(Recorded information)
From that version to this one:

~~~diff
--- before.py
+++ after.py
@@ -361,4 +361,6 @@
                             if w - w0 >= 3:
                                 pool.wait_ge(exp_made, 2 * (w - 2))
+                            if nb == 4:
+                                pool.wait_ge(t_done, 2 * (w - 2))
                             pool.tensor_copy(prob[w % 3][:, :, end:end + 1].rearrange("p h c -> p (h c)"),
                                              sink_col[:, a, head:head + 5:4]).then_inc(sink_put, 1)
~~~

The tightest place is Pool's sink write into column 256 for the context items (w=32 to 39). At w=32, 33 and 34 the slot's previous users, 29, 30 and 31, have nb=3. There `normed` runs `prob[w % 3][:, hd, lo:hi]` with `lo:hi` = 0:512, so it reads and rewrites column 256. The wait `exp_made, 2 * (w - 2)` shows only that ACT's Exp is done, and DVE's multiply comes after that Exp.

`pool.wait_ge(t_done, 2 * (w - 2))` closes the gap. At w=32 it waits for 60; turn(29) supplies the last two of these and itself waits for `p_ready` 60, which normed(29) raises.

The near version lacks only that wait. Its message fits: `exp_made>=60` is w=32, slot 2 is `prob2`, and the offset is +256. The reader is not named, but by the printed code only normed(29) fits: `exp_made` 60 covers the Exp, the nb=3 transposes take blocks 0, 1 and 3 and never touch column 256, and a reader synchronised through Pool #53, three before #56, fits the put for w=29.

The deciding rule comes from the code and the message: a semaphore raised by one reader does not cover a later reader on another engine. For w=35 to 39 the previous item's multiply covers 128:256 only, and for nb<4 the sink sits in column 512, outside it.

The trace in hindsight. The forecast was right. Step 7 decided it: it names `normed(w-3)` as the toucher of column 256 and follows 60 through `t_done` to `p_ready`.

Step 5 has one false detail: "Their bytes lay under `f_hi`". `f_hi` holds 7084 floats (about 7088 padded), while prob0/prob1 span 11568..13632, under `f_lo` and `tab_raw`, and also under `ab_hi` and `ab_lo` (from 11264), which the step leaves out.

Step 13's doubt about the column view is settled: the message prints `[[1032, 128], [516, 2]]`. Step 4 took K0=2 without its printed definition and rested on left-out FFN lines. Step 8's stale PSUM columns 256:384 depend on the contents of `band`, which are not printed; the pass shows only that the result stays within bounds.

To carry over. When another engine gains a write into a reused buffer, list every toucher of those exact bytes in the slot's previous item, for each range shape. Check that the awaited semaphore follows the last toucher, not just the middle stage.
(End Recorded information)
§ What the task asks: Repeat word for word the lines above that run from the line containing "-361,4 +361,6 @@" through the line containing "The trace in", both ends included, and nothing else.

§ The answer:
@@ -361,4 +361,6 @@
                             if w - w0 >= 3:
                                 pool.wait_ge(exp_made, 2 * (w - 2))
+                            if nb == 4:
+                                pool.wait_ge(t_done, 2 * (w - 2))
                             pool.tensor_copy(prob[w % 3][:, :, end:end + 1].rearrange("p h c -> p (h c)"),
                                              sink_col[:, a, head:head + 5:4]).then_inc(sink_put, 1)
~~~

The tightest place is Pool's sink write into column 256 for the context items (w=32 to 39). At w=32, 33 and 34 the slot's previous users, 29, 30 and 31, have nb=3. There `normed` runs `prob[w % 3][:, hd, lo:hi]` with `lo:hi` = 0:512, so it reads and rewrites column 256. The wait `exp_made, 2 * (w - 2)` shows only that ACT's Exp is done, and DVE's multiply comes after that Exp.

`pool.wait_ge(t_done, 2 * (w - 2))` closes the gap. At w=32 it waits for 60; turn(29) supplies the last two of these and itself waits for `p_ready` 60, which normed(29) raises.

The near version lacks only that wait. Its message fits: `exp_made>=60` is w=32, slot 2 is `prob2`, and the offset is +256. The reader is not named, but by the printed code only normed(29) fits: `exp_made` 60 covers the Exp, the nb=3 transposes take blocks 0, 1 and 3 and never touch column 256, and a reader synchronised through Pool #53, three before #56, fits the put for w=29.

The deciding rule comes from the code and the message: a semaphore raised by one reader does not cover a later reader on another engine. For w=35 to 39 the previous item's multiply covers 128:256 only, and for nb<4 the sink sits in column 512, outside it.

The trace in hindsight. The forecast was right. Step 7 decided it: it names `normed(w-3)` as the toucher of column 256 and follows 60 through `t_done` to `p_ready`.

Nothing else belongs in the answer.